── Data to process ──

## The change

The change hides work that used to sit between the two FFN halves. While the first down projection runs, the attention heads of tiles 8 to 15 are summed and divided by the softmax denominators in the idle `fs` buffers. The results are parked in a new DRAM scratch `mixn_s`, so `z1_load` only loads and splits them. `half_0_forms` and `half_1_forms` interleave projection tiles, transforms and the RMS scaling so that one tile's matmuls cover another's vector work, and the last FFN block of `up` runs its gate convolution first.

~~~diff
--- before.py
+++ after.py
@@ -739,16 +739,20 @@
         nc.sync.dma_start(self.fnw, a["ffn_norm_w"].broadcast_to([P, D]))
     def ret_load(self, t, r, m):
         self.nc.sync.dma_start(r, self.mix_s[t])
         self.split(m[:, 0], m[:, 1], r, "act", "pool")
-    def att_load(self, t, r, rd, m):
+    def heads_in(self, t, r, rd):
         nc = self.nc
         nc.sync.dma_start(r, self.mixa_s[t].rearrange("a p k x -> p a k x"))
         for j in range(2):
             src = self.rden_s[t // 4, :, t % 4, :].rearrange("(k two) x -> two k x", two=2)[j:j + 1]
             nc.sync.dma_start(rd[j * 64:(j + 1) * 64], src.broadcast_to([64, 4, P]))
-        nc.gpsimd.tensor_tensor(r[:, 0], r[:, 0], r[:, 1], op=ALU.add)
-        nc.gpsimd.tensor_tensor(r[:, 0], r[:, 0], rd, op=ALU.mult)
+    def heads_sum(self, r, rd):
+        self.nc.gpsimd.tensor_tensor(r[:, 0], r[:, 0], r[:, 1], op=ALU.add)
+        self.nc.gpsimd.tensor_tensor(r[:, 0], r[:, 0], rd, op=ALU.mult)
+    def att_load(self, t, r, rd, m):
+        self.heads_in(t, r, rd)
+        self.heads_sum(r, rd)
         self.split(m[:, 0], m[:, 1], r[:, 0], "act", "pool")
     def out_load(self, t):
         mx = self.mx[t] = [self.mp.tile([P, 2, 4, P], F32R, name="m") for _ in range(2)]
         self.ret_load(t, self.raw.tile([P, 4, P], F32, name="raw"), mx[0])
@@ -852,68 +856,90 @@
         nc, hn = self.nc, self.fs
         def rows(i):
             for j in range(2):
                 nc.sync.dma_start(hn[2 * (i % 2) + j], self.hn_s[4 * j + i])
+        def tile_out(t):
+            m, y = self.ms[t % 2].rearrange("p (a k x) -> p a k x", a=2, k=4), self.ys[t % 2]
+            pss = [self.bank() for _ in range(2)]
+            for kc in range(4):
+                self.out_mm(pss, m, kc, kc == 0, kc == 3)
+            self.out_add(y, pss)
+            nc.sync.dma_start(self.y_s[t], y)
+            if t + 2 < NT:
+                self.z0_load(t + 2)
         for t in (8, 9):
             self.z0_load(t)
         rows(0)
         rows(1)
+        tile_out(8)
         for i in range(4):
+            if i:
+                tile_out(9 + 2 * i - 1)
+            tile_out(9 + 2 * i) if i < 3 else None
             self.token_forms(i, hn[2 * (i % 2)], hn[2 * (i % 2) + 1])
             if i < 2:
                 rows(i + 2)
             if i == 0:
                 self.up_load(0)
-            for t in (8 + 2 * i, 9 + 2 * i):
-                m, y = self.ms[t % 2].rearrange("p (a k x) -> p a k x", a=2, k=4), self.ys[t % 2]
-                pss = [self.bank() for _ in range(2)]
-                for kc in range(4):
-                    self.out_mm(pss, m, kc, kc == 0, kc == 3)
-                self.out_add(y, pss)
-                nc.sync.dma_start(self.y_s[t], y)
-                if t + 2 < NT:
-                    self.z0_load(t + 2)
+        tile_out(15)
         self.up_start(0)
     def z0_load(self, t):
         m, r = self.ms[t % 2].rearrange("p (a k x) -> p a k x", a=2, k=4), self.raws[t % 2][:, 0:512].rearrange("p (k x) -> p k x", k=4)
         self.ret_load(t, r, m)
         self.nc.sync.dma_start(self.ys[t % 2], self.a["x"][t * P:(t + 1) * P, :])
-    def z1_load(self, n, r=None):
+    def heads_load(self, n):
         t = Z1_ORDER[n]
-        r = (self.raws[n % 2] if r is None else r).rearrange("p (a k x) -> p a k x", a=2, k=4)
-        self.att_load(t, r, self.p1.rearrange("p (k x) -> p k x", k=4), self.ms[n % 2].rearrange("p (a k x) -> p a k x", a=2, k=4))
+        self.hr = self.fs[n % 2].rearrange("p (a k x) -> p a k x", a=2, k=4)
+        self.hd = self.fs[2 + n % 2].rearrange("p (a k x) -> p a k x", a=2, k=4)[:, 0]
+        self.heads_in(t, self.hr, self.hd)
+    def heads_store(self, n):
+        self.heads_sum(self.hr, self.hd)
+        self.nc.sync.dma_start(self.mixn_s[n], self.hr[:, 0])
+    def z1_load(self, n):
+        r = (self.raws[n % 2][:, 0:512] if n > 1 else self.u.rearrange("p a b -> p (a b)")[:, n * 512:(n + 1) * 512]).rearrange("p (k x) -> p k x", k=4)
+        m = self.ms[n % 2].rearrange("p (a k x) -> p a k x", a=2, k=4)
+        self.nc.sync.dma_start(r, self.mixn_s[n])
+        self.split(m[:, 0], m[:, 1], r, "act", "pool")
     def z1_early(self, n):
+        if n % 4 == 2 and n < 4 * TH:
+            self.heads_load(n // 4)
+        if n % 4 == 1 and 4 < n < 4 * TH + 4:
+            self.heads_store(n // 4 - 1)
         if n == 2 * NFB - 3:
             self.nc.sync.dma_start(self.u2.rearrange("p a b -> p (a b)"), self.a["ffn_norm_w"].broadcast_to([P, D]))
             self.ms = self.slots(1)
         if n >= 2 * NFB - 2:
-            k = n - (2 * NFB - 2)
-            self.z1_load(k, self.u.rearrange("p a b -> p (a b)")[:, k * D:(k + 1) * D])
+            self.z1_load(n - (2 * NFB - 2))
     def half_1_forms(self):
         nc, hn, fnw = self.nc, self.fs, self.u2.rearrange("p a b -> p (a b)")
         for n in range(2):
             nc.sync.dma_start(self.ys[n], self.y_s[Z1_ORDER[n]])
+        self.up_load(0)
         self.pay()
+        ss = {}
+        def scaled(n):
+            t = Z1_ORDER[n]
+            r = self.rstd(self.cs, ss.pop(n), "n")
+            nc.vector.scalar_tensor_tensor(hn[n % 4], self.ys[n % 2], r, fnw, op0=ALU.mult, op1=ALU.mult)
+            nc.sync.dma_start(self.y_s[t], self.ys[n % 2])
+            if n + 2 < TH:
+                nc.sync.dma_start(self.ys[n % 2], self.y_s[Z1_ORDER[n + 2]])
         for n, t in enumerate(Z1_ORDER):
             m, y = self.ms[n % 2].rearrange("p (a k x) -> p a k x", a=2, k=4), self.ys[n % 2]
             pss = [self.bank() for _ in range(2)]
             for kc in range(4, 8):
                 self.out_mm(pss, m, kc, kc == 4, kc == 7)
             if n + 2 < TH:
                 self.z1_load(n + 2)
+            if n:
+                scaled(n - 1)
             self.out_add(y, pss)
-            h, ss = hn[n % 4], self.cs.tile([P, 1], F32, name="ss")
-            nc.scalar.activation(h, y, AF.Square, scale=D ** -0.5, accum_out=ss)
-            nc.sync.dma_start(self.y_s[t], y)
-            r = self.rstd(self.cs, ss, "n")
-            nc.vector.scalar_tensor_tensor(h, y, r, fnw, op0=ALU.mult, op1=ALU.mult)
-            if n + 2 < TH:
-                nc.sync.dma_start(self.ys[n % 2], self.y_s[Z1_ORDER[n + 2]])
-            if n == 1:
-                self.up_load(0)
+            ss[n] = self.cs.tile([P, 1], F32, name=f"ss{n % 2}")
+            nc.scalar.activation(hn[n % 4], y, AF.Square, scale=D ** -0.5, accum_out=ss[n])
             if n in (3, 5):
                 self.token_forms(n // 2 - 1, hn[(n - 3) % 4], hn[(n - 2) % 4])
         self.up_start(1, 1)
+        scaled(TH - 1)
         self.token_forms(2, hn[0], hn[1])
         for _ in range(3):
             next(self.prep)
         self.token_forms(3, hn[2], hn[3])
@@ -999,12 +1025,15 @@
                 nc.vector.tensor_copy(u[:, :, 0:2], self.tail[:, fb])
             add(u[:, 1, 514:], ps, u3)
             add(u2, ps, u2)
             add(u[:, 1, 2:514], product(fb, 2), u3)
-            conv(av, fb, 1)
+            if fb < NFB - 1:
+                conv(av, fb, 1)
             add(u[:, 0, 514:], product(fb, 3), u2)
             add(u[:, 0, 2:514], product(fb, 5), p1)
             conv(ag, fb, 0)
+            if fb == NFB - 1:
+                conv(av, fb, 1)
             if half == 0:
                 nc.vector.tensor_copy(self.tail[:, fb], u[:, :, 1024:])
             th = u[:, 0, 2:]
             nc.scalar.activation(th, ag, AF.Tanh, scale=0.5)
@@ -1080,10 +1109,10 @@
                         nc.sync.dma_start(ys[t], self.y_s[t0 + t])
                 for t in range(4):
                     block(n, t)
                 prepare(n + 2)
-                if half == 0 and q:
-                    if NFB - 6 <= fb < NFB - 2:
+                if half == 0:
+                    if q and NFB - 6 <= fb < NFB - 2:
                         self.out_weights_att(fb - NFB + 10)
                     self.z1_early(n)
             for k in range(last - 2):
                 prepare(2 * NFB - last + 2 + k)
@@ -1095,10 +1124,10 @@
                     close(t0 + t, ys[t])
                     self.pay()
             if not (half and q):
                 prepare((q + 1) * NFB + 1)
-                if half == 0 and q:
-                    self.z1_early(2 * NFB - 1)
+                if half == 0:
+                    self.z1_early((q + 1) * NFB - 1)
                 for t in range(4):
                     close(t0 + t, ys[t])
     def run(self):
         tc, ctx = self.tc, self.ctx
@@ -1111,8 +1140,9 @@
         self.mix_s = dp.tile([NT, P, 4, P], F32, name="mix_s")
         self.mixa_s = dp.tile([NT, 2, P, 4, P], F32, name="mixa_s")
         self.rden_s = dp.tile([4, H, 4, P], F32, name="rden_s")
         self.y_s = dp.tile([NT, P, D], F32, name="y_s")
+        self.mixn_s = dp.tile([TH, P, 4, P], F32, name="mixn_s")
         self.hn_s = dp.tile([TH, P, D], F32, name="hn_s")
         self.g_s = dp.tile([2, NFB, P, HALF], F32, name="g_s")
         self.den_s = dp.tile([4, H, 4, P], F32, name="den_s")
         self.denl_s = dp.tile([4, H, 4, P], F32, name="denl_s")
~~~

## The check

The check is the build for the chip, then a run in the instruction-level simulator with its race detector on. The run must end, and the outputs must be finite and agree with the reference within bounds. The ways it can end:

───

Required action ▸ Which lines in the records above include the word "last"? Copy them out.

The answer ▸
The change hides work that used to sit between the two FFN halves. While the first down projection runs, the attention heads of tiles 8 to 15 are summed and divided by the softmax denominators in the idle `fs` buffers. The results are parked in a new DRAM scratch `mixn_s`, so `z1_load` only loads and splits them. `half_0_forms` and `half_1_forms` interleave projection tiles, transforms and the RMS scaling so that one tile's matmuls cover another's vector work, and the last FFN block of `up` runs its gate convolution first.
             for k in range(last - 2):
                 prepare(2 * NFB - last + 2 + k)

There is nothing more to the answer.